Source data

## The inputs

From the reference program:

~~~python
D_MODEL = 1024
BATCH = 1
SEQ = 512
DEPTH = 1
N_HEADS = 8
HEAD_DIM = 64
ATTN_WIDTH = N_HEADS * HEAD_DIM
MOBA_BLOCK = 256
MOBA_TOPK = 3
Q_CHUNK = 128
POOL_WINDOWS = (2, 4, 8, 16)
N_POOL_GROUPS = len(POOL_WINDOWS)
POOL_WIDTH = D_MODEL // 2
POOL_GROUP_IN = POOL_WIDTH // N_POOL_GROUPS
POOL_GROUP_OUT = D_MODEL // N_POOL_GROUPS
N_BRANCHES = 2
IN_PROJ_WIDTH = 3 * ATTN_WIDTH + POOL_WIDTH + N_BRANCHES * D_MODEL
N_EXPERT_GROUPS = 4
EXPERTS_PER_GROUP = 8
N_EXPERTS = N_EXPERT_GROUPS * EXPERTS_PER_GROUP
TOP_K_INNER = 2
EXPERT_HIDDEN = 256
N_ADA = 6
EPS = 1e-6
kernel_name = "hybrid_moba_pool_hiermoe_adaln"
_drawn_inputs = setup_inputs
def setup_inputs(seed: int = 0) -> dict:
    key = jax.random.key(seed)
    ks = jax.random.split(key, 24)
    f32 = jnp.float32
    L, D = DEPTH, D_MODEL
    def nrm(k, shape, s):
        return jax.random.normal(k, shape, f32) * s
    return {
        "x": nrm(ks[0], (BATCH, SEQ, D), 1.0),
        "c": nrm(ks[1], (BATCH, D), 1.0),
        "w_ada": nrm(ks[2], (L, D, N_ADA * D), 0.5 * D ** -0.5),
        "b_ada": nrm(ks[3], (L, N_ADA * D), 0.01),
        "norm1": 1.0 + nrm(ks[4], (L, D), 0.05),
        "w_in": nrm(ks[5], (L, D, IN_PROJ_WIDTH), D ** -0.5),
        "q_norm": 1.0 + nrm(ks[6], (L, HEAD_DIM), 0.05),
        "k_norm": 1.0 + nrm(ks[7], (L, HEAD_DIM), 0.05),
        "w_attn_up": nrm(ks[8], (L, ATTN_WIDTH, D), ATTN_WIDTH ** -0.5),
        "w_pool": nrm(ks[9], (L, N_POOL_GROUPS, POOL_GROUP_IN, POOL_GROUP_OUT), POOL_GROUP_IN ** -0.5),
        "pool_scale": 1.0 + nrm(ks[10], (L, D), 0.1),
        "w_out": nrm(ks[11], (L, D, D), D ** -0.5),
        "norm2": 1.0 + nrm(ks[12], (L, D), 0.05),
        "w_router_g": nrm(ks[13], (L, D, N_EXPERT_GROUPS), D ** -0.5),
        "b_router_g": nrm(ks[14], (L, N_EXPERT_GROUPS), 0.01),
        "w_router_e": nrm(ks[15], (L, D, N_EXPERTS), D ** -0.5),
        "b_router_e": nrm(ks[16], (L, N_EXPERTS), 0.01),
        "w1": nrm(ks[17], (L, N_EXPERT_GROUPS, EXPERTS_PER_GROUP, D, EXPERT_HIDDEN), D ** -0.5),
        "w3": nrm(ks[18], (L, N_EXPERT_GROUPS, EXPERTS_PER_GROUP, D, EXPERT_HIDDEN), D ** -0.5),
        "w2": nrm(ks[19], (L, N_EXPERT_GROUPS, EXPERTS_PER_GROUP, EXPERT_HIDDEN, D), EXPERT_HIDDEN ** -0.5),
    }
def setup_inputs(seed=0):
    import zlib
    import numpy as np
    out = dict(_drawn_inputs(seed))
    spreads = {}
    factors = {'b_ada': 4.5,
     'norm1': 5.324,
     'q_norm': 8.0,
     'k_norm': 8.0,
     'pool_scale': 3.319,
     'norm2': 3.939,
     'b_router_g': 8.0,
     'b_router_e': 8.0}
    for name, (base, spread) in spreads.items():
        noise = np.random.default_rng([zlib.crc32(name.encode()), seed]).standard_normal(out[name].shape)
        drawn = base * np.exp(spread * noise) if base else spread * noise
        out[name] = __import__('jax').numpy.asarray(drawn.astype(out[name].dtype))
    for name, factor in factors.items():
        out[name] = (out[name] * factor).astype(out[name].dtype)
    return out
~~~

» TASK BRIEF:
Go through the entries and return each line where the word "BATCH" appears.

» EXPECTED OUTPUT:
BATCH = 1
        "x": nrm(ks[0], (BATCH, SEQ, D), 1.0),
        "c": nrm(ks[1], (BATCH, D), 1.0),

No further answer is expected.